Data for analysis:

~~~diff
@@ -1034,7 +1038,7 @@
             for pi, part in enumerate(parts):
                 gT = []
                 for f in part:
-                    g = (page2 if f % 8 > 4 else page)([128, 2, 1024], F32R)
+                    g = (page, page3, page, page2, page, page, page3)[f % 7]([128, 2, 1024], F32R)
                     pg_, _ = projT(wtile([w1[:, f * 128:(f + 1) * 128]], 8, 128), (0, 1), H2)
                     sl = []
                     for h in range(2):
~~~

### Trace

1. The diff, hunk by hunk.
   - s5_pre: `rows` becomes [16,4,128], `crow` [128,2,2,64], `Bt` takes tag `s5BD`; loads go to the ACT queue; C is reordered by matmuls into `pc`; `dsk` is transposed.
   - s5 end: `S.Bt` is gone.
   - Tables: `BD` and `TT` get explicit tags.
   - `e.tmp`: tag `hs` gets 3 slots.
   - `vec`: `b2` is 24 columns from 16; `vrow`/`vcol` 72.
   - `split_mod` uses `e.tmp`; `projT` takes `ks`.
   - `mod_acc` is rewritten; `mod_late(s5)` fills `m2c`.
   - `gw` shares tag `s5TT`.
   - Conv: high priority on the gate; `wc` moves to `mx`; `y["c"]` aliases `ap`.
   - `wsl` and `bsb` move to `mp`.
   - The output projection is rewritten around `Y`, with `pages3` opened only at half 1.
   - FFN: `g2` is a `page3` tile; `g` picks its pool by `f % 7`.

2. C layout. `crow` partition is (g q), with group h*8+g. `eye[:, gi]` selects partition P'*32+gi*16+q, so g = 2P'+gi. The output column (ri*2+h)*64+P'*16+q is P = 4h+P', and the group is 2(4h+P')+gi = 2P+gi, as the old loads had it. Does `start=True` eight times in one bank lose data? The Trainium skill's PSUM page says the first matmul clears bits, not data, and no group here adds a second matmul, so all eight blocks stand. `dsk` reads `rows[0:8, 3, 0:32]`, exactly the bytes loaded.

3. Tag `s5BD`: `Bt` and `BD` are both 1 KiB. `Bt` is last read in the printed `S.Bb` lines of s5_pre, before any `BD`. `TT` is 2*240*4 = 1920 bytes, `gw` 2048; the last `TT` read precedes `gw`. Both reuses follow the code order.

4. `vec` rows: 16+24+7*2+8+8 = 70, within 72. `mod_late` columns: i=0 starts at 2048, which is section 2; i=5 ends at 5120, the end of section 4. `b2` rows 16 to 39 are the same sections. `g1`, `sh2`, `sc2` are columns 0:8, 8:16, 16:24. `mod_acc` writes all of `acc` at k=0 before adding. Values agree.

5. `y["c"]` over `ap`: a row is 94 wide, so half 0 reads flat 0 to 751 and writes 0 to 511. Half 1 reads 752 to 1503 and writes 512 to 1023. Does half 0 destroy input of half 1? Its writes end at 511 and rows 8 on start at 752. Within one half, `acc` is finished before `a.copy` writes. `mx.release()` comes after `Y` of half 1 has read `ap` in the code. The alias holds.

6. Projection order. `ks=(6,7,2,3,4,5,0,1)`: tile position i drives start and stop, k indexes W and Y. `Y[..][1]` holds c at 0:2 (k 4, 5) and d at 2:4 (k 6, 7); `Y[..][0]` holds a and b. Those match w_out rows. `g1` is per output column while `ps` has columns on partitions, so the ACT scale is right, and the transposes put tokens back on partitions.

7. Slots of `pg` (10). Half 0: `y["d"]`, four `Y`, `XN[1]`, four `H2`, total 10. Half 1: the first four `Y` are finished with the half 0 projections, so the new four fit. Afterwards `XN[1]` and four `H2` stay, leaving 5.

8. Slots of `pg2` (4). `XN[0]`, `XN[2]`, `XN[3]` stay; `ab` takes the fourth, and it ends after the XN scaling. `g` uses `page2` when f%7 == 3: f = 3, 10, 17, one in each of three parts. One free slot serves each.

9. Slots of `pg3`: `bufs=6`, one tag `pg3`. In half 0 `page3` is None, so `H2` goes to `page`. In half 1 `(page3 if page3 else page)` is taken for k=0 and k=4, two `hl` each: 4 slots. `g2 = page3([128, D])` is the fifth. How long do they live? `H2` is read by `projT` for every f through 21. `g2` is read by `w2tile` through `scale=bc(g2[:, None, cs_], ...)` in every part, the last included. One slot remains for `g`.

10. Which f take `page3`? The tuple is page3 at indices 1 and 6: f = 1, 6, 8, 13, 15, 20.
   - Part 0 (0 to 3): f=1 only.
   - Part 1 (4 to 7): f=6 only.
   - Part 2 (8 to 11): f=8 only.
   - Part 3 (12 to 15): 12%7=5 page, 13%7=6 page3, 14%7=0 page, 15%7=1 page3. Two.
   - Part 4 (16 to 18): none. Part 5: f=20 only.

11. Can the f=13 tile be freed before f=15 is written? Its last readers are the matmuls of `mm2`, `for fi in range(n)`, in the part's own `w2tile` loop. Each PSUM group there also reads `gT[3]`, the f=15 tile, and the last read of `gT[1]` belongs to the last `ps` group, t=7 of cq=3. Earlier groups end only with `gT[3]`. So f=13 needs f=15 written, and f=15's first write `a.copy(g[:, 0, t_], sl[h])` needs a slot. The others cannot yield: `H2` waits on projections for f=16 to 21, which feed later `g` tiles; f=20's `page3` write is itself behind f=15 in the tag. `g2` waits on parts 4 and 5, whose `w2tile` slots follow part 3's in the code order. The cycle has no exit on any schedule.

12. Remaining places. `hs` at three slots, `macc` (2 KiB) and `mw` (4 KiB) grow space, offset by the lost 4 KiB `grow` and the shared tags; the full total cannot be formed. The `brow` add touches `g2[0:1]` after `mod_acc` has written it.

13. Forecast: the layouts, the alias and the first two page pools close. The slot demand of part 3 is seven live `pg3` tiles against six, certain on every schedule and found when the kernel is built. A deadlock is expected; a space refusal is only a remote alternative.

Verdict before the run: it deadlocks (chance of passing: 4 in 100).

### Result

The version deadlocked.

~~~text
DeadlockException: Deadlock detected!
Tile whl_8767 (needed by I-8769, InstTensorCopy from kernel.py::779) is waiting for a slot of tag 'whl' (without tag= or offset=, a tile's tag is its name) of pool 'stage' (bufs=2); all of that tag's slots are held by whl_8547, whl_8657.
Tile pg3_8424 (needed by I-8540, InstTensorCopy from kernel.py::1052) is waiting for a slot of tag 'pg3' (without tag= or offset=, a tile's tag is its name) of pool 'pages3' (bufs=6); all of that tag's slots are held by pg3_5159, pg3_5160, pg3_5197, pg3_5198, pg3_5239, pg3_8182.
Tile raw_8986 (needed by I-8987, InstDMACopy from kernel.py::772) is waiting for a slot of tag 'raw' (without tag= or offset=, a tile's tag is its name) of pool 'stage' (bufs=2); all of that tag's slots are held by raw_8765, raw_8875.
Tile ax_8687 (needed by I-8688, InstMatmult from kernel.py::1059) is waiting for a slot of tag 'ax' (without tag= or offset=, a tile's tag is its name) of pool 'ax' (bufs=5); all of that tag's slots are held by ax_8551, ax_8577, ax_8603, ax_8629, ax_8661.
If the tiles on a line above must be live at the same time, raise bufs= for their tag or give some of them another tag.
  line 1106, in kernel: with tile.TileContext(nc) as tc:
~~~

Instructions to follow: The answer should consist of the lines from the first line of the entries through the line with "follow the code order.", copied exactly.

Problem solution:
~~~diff
@@ -1034,7 +1038,7 @@
             for pi, part in enumerate(parts):
                 gT = []
                 for f in part:
-                    g = (page2 if f % 8 > 4 else page)([128, 2, 1024], F32R)
+                    g = (page, page3, page, page2, page, page, page3)[f % 7]([128, 2, 1024], F32R)
                     pg_, _ = projT(wtile([w1[:, f * 128:(f + 1) * 128]], 8, 128), (0, 1), H2)
                     sl = []
                     for h in range(2):
~~~

### Trace

1. The diff, hunk by hunk.
   - s5_pre: `rows` becomes [16,4,128], `crow` [128,2,2,64], `Bt` takes tag `s5BD`; loads go to the ACT queue; C is reordered by matmuls into `pc`; `dsk` is transposed.
   - s5 end: `S.Bt` is gone.
   - Tables: `BD` and `TT` get explicit tags.
   - `e.tmp`: tag `hs` gets 3 slots.
   - `vec`: `b2` is 24 columns from 16; `vrow`/`vcol` 72.
   - `split_mod` uses `e.tmp`; `projT` takes `ks`.
   - `mod_acc` is rewritten; `mod_late(s5)` fills `m2c`.
   - `gw` shares tag `s5TT`.
   - Conv: high priority on the gate; `wc` moves to `mx`; `y["c"]` aliases `ap`.
   - `wsl` and `bsb` move to `mp`.
   - The output projection is rewritten around `Y`, with `pages3` opened only at half 1.
   - FFN: `g2` is a `page3` tile; `g` picks its pool by `f % 7`.

2. C layout. `crow` partition is (g q), with group h*8+g. `eye[:, gi]` selects partition P'*32+gi*16+q, so g = 2P'+gi. The output column (ri*2+h)*64+P'*16+q is P = 4h+P', and the group is 2(4h+P')+gi = 2P+gi, as the old loads had it. Does `start=True` eight times in one bank lose data? The Trainium skill's PSUM page says the first matmul clears bits, not data, and no group here adds a second matmul, so all eight blocks stand. `dsk` reads `rows[0:8, 3, 0:32]`, exactly the bytes loaded.

3. Tag `s5BD`: `Bt` and `BD` are both 1 KiB. `Bt` is last read in the printed `S.Bb` lines of s5_pre, before any `BD`. `TT` is 2*240*4 = 1920 bytes, `gw` 2048; the last `TT` read precedes `gw`. Both reuses follow the code order.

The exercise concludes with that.